__Task directions__: Give back only the lines in the records below from the one with "- DVE: gating" to the one with "2. Do the slot", both inclusive, word for word.

******

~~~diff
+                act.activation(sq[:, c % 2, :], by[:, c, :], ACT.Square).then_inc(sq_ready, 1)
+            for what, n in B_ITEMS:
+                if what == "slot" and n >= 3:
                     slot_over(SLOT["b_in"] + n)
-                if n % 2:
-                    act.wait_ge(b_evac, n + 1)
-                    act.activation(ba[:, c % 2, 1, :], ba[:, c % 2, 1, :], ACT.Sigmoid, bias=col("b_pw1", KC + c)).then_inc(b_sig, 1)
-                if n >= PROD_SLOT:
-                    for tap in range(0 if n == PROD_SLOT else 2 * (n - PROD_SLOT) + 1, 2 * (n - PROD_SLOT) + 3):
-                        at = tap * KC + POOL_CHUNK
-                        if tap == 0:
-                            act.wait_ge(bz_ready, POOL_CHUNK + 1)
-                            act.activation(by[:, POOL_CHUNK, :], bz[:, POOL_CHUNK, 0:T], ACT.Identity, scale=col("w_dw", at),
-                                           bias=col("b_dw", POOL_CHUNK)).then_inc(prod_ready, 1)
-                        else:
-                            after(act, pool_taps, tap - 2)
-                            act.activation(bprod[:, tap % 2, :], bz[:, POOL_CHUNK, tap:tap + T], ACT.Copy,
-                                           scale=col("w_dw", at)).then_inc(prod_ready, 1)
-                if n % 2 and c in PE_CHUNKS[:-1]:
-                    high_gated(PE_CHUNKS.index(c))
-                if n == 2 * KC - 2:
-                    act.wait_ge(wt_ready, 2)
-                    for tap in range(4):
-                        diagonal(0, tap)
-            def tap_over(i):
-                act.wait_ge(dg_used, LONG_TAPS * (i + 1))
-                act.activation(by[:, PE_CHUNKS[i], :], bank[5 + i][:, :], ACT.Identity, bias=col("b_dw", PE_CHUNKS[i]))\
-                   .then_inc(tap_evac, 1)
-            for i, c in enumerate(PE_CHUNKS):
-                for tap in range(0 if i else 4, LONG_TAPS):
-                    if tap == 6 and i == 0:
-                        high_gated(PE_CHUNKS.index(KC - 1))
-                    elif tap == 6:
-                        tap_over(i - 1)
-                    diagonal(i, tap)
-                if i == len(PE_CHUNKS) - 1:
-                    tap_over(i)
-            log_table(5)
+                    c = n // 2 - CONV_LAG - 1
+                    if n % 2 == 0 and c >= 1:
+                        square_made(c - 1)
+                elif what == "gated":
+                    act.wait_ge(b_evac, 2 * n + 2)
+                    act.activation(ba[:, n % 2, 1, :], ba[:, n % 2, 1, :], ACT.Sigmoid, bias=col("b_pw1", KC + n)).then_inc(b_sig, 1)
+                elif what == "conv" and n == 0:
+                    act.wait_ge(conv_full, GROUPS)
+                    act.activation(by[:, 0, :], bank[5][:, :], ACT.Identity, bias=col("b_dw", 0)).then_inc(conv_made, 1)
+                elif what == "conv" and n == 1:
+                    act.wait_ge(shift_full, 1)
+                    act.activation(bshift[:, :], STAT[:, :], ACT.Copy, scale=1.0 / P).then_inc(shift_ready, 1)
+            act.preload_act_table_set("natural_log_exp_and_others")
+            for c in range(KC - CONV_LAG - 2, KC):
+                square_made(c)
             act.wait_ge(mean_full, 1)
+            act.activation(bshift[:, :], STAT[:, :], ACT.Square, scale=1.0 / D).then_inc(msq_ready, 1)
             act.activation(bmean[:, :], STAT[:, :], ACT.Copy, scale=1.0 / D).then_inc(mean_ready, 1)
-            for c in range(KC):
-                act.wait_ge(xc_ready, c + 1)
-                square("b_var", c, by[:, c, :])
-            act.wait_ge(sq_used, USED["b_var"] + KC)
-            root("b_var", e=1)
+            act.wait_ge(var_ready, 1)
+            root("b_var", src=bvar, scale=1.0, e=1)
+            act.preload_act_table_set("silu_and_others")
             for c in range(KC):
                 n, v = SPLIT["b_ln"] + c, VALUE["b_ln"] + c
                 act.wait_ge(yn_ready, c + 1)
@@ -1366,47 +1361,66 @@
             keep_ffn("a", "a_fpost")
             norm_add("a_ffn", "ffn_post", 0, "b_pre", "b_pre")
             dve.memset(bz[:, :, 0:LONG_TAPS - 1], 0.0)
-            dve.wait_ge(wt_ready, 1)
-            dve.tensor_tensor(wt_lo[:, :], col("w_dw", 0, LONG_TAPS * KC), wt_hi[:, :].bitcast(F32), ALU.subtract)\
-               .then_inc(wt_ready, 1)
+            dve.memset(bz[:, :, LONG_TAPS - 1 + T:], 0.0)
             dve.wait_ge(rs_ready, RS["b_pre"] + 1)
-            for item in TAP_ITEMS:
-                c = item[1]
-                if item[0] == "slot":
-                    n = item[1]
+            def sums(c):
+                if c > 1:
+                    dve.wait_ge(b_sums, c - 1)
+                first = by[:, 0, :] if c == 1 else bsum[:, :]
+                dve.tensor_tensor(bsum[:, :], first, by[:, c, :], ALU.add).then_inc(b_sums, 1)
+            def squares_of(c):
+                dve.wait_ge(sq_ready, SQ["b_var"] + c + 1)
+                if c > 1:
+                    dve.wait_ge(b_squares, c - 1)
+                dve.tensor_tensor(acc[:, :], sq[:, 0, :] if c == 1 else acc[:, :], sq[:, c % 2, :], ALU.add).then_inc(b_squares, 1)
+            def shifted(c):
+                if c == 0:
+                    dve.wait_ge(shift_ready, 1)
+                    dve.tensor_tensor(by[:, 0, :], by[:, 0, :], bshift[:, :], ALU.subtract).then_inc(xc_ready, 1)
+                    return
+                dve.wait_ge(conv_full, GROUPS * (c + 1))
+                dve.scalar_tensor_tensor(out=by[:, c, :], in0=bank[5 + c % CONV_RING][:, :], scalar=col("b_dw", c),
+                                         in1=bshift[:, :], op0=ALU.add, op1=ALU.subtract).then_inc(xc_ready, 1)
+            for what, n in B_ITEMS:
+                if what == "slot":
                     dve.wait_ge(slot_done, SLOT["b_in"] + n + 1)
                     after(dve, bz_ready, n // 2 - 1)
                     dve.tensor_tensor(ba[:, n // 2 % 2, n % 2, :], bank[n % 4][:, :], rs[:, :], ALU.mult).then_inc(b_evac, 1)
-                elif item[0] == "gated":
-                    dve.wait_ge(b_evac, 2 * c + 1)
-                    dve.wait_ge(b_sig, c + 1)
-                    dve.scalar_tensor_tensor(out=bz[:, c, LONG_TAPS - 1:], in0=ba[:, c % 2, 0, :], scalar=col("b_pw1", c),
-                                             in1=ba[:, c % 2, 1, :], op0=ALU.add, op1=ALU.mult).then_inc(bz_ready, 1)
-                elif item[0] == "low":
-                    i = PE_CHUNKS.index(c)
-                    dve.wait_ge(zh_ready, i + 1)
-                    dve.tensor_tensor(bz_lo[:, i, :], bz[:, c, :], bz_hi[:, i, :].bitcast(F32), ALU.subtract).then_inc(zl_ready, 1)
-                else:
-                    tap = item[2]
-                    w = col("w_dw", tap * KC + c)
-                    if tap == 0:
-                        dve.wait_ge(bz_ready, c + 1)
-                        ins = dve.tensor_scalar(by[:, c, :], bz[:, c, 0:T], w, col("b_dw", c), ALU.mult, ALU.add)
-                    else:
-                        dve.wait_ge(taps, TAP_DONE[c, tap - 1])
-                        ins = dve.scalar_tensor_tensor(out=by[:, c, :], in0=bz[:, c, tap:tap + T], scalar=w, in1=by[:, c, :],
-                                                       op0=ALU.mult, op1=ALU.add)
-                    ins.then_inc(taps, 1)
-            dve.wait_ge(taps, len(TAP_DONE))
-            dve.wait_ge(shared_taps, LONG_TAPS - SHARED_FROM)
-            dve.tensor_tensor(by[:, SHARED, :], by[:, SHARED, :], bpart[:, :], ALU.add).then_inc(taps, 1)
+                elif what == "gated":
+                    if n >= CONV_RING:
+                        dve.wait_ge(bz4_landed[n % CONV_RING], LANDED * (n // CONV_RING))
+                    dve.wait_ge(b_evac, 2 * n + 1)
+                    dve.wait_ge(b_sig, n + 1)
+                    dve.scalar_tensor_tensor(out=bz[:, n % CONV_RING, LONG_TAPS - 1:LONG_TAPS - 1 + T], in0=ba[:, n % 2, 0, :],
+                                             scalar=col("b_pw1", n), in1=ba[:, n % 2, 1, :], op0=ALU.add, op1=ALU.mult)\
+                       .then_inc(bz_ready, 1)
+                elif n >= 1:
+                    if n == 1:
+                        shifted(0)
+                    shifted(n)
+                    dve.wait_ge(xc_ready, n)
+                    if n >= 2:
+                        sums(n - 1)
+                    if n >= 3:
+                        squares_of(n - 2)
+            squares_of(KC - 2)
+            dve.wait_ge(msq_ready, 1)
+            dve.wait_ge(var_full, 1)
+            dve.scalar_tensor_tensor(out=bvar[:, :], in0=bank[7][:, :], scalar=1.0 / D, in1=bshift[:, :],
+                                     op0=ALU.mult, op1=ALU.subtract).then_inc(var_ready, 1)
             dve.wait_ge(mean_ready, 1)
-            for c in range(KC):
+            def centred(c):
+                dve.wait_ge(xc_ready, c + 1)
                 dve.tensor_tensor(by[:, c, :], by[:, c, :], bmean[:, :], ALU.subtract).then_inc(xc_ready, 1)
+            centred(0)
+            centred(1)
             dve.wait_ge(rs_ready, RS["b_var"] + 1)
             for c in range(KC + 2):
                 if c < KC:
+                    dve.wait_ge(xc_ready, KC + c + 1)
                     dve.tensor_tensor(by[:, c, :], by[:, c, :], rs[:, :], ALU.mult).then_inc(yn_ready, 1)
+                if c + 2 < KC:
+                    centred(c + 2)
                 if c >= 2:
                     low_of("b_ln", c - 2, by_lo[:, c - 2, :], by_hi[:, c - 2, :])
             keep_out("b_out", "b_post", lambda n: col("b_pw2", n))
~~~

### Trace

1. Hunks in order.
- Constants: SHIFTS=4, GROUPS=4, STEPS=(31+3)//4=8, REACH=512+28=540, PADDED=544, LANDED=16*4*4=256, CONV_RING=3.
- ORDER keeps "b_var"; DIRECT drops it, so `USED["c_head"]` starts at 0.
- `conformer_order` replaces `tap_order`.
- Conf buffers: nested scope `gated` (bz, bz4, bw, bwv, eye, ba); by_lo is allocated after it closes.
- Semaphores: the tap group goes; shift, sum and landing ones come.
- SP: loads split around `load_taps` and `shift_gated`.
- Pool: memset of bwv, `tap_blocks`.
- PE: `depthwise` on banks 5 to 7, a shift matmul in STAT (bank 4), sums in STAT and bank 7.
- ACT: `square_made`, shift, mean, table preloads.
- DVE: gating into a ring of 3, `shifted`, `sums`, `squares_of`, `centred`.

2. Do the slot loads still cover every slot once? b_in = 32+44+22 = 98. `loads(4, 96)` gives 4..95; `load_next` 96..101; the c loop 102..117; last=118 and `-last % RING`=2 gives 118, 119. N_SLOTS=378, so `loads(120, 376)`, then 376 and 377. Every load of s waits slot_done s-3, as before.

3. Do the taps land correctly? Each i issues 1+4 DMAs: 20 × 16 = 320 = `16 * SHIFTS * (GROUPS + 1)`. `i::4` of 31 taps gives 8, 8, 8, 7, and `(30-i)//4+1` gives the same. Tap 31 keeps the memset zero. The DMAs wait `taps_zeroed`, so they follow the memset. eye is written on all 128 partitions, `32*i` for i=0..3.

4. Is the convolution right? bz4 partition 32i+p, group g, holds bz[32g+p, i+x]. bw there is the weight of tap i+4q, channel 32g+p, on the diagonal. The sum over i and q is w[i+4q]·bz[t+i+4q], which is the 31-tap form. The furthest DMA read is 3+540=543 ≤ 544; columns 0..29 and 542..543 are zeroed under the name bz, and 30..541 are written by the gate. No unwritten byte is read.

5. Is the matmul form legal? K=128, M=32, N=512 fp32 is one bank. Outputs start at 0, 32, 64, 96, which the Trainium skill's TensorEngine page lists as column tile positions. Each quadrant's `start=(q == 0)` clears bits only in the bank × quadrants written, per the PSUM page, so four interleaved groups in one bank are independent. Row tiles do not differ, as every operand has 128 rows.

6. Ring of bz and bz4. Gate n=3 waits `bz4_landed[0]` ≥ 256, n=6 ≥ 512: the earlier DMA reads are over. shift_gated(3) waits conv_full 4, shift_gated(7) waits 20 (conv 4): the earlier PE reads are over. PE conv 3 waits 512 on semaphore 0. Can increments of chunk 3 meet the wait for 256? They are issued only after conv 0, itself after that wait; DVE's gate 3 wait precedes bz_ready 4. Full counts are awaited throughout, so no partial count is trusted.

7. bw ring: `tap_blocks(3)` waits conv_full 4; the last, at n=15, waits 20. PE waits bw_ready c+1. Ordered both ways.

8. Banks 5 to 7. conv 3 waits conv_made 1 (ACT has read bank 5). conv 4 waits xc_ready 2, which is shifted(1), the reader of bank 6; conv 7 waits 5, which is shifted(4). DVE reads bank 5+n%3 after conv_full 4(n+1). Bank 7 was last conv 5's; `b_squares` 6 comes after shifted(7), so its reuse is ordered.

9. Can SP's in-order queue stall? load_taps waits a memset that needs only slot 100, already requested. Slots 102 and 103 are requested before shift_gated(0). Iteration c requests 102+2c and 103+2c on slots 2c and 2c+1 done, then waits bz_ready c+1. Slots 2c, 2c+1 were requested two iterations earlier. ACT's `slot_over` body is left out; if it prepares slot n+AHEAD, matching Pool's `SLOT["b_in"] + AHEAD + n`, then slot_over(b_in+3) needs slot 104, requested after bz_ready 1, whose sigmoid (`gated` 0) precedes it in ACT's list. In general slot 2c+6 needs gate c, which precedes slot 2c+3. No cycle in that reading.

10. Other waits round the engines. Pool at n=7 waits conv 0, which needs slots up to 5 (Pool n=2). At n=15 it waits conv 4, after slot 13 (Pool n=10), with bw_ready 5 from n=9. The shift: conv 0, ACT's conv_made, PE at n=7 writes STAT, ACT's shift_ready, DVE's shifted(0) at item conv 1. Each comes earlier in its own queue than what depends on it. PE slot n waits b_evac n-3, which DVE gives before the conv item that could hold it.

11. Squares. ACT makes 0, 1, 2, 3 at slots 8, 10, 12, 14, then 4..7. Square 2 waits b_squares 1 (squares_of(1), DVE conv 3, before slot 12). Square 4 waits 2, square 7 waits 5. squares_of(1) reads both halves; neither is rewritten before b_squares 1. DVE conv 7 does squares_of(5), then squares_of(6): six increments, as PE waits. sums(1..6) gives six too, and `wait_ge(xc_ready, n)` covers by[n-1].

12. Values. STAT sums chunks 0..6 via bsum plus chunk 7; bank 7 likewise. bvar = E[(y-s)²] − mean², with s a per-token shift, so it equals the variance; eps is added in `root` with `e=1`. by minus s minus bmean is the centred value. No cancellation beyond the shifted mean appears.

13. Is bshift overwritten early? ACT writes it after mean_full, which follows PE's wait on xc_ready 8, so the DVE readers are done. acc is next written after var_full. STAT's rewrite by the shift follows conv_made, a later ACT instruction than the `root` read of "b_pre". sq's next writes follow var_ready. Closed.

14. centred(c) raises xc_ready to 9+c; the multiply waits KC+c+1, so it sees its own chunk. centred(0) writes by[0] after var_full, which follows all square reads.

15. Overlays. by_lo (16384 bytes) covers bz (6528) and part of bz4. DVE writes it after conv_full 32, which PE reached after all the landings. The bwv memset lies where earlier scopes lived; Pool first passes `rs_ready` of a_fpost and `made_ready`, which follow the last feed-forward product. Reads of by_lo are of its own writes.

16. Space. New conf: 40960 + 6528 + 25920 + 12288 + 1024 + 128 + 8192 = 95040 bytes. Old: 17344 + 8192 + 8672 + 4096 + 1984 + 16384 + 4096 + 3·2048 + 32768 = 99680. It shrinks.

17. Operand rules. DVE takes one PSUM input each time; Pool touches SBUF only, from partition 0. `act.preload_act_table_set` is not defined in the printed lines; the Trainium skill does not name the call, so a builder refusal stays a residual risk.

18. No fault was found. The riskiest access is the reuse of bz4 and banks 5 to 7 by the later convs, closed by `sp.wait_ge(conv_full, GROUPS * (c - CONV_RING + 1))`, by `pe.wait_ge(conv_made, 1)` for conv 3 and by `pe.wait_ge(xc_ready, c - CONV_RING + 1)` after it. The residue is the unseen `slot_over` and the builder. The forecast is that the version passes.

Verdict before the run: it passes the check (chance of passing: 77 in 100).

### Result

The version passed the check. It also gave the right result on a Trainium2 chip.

******

__The answer__:
- DVE: gating into a ring of 3, `shifted`, `sums`, `squares_of`, `centred`.

2. Do the slot loads still cover every slot once? b_in = 32+44+22 = 98. `loads(4, 96)` gives 4..95; `load_next` 96..101; the c loop 102..117; last=118 and `-last % RING`=2 gives 118, 119. N_SLOTS=378, so `loads(120, 376)`, then 376 and 377. Every load of s waits slot_done s-3, as before.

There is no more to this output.